Problem requirements
Each line in the records below, from the one that contains "## The inputs" to the one that contains "DIFF_QK_W = DIFF_HEADS * 2 * DIFF_DQK", should be reproduced exactly, the first and last included.

== Segment start ==

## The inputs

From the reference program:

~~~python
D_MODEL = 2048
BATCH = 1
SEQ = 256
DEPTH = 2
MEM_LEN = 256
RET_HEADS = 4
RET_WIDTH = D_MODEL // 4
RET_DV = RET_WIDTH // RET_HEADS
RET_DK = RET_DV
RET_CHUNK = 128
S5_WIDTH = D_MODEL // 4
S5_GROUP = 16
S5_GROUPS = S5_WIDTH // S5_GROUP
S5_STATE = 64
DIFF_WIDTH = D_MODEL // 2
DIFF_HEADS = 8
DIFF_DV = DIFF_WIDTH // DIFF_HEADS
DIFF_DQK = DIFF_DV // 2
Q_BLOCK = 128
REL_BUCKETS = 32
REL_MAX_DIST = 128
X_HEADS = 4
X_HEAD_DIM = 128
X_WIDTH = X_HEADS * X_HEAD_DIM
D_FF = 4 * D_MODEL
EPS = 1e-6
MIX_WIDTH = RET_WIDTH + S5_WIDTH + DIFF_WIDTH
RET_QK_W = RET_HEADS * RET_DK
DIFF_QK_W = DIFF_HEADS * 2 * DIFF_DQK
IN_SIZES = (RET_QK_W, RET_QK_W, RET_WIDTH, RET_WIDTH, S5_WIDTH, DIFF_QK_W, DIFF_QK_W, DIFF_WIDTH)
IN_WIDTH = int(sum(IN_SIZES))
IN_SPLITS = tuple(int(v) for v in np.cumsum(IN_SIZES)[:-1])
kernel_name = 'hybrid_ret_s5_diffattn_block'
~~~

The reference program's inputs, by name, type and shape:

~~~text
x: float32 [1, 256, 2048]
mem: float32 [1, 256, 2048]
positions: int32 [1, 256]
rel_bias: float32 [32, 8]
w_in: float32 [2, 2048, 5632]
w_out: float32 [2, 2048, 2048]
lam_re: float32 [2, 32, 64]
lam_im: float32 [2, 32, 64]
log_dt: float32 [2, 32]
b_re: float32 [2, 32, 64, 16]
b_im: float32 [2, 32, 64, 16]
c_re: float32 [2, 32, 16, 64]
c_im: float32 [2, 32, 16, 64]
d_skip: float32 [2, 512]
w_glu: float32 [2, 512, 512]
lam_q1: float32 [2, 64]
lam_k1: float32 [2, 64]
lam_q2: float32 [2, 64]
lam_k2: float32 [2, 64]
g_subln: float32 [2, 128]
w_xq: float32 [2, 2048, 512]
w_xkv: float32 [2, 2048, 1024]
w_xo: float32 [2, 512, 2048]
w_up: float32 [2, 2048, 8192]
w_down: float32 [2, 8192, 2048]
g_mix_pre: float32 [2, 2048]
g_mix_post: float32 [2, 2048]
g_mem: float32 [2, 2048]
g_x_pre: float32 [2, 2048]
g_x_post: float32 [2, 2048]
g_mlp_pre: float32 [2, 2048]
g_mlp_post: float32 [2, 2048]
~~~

== Segment end ==
== Segment start ==

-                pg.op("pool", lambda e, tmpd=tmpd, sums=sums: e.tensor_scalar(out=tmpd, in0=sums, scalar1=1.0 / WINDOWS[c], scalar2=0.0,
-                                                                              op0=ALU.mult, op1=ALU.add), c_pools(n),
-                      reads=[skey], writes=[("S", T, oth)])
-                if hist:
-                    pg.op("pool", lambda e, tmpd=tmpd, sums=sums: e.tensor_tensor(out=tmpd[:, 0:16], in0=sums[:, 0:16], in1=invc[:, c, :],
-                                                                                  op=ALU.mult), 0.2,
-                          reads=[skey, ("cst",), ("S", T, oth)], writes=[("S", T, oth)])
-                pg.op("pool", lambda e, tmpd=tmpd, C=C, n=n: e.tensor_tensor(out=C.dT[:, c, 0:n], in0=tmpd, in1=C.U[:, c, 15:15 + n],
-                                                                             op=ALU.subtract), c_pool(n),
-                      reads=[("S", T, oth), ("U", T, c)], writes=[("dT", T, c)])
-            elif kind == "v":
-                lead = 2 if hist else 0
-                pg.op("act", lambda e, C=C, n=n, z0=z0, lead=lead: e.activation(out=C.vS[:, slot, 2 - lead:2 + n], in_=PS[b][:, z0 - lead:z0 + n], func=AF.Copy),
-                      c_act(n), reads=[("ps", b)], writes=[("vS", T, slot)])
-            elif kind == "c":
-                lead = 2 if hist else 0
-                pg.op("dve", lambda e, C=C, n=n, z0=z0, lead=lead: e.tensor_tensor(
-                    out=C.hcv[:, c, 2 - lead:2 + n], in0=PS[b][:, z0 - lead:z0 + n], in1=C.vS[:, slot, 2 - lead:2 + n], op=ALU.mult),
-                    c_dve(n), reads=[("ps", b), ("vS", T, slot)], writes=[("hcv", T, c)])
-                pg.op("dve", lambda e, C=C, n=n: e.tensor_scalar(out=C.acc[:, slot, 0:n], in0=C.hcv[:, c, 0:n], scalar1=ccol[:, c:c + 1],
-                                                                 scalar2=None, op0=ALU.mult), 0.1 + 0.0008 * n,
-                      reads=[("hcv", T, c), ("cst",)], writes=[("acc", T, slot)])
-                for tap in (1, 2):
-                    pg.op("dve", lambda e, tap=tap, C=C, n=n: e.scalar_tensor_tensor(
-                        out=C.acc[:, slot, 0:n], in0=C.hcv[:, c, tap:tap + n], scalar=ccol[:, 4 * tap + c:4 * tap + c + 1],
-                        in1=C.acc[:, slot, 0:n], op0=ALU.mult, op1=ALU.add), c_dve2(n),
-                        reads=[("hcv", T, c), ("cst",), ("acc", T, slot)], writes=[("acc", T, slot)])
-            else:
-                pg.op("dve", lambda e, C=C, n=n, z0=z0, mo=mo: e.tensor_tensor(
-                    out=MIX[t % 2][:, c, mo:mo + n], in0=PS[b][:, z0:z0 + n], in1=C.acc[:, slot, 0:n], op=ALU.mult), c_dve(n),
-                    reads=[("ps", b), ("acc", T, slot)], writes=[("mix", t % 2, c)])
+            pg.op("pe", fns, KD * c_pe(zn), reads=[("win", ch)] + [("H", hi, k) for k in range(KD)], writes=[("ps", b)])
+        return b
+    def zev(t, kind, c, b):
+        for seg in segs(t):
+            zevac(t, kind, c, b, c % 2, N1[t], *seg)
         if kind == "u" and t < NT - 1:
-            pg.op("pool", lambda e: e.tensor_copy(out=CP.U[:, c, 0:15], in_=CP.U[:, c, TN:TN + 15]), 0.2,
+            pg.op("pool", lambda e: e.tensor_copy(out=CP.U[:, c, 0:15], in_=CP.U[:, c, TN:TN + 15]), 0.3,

== Segment end ==

Response for this exercise
## The inputs

From the reference program:

~~~python
D_MODEL = 2048
BATCH = 1
SEQ = 256
DEPTH = 2
MEM_LEN = 256
RET_HEADS = 4
RET_WIDTH = D_MODEL // 4
RET_DV = RET_WIDTH // RET_HEADS
RET_DK = RET_DV
RET_CHUNK = 128
S5_WIDTH = D_MODEL // 4
S5_GROUP = 16
S5_GROUPS = S5_WIDTH // S5_GROUP
S5_STATE = 64
DIFF_WIDTH = D_MODEL // 2
DIFF_HEADS = 8
DIFF_DV = DIFF_WIDTH // DIFF_HEADS
DIFF_DQK = DIFF_DV // 2
Q_BLOCK = 128
REL_BUCKETS = 32
REL_MAX_DIST = 128
X_HEADS = 4
X_HEAD_DIM = 128
X_WIDTH = X_HEADS * X_HEAD_DIM
D_FF = 4 * D_MODEL
EPS = 1e-6
MIX_WIDTH = RET_WIDTH + S5_WIDTH + DIFF_WIDTH
RET_QK_W = RET_HEADS * RET_DK
DIFF_QK_W = DIFF_HEADS * 2 * DIFF_DQK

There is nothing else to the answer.